> **ACTIVITY**
Go through the data and report each line that holds the string "middle".

> **EXTRACTED INFORMATION**
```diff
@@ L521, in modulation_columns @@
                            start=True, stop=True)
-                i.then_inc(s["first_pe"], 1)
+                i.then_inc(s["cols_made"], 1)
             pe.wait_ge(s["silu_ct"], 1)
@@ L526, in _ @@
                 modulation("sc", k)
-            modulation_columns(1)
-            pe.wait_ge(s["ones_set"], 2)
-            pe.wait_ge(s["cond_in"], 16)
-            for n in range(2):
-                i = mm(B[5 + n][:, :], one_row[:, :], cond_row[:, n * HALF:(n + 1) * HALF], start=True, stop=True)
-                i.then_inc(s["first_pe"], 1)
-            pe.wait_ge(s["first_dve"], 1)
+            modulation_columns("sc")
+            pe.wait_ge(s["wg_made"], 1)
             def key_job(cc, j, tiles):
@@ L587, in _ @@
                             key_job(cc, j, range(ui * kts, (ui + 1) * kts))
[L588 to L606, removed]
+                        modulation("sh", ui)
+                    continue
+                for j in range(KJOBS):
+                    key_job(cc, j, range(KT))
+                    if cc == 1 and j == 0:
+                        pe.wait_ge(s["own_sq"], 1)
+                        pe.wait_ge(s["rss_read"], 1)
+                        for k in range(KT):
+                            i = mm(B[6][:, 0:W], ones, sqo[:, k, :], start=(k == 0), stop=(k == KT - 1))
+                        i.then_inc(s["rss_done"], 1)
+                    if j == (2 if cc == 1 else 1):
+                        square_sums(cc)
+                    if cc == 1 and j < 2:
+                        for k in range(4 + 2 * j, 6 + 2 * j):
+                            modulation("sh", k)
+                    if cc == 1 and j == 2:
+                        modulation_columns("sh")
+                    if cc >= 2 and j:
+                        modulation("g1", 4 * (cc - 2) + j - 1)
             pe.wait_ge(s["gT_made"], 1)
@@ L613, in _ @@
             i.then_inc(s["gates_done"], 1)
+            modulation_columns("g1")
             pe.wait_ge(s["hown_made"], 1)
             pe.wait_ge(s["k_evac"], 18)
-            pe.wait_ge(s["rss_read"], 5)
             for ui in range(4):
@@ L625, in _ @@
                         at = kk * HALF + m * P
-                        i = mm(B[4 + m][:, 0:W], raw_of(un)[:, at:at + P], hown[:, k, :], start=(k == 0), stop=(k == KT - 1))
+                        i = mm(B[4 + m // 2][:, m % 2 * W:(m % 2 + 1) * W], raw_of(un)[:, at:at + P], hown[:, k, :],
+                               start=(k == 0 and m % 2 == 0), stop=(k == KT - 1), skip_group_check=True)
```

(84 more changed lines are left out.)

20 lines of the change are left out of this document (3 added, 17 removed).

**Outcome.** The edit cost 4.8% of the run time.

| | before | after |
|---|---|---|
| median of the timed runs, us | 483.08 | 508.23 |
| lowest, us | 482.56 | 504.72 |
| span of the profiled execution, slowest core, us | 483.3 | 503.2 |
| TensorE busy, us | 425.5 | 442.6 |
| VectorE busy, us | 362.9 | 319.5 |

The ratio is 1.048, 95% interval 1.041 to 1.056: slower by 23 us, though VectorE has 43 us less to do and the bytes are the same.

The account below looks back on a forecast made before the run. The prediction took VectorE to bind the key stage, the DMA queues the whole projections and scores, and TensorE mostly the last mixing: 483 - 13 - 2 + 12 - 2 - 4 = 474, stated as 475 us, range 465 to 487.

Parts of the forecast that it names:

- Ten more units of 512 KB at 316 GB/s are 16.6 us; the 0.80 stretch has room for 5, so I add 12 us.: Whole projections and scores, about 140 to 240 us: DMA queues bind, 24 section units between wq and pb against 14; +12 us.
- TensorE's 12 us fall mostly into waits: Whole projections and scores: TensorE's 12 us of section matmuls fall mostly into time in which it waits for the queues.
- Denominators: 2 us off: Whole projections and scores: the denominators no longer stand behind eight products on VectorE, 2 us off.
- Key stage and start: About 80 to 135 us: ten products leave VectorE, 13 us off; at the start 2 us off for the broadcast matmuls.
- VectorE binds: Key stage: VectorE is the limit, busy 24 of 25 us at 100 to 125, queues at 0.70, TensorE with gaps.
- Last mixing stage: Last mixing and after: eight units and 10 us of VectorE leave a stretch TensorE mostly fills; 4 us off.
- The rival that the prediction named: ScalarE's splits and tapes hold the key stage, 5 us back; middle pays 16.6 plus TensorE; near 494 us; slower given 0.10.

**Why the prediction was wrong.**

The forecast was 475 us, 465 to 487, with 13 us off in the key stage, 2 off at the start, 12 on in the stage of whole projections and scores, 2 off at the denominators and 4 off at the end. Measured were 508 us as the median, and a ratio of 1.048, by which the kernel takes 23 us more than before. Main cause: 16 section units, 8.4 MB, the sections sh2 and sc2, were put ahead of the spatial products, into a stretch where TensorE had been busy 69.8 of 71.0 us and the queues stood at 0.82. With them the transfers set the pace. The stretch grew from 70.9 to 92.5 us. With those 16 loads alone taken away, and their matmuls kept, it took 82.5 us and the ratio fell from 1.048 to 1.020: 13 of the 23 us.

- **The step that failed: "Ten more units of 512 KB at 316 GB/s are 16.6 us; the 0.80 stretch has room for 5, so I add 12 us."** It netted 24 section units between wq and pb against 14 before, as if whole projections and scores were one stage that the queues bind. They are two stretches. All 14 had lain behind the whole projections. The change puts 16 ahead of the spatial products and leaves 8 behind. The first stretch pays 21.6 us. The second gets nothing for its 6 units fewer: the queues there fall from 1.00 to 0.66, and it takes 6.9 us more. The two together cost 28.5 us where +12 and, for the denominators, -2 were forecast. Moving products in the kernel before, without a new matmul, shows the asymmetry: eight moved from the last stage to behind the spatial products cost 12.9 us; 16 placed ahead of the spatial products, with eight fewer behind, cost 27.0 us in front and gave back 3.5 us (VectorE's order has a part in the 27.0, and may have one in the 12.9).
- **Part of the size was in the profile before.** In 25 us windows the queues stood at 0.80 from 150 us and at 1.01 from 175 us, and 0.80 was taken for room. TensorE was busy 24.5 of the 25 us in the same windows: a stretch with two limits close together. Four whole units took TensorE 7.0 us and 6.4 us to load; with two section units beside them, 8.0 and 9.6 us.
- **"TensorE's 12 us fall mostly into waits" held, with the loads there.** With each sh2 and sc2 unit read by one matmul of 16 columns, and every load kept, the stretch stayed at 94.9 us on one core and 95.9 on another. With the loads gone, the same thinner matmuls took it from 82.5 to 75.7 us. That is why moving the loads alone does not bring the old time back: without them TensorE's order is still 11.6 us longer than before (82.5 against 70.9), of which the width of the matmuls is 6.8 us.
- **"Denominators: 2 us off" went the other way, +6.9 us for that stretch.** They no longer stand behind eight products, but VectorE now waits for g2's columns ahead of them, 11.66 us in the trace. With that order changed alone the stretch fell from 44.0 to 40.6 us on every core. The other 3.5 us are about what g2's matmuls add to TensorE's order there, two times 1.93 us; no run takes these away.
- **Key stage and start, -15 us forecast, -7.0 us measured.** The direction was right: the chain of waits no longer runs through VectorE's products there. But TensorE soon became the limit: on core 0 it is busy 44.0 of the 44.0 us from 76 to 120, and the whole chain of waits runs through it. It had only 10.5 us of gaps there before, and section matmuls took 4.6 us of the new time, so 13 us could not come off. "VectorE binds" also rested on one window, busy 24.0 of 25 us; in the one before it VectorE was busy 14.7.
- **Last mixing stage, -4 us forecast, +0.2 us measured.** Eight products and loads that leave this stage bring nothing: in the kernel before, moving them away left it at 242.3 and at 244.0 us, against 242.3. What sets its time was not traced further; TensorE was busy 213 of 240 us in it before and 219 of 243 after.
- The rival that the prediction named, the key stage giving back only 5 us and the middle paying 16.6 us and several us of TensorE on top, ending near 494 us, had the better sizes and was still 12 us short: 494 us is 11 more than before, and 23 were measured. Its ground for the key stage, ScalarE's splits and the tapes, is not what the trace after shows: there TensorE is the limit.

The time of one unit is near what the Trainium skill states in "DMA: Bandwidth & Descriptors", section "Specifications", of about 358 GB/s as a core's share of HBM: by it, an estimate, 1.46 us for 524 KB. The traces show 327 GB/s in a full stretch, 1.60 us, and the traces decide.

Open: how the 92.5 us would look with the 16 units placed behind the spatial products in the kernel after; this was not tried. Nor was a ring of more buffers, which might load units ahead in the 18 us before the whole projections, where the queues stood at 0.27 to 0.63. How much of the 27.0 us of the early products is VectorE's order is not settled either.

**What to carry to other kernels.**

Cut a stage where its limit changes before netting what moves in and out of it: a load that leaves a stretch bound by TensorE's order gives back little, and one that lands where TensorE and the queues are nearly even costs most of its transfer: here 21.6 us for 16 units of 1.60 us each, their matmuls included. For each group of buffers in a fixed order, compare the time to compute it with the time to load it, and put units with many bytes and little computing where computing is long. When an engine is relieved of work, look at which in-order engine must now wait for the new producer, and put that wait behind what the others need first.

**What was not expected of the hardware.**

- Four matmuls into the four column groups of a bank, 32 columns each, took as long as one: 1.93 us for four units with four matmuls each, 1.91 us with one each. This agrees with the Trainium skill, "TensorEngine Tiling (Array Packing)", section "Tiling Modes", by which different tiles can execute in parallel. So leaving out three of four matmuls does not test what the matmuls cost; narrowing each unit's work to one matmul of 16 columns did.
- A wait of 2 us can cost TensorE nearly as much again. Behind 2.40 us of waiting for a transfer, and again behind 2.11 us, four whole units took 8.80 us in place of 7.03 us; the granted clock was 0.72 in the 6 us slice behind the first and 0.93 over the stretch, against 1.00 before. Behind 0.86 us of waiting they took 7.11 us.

> **TASK OUTPUT**
- The rival that the prediction named: ScalarE's splits and tapes hold the key stage, 5 us back; middle pays 16.6 plus TensorE; near 494 us; slower given 0.10.
- The rival that the prediction named, the key stage giving back only 5 us and the middle paying 16.6 us and several us of TensorE on top, ending near 494 us, had the better sizes and was still 12 us short: 494 us is 11 more than before, and 23 were measured. Its ground for the key stage, ScalarE's splits and the tapes, is not what the trace after shows: there TensorE is the limit.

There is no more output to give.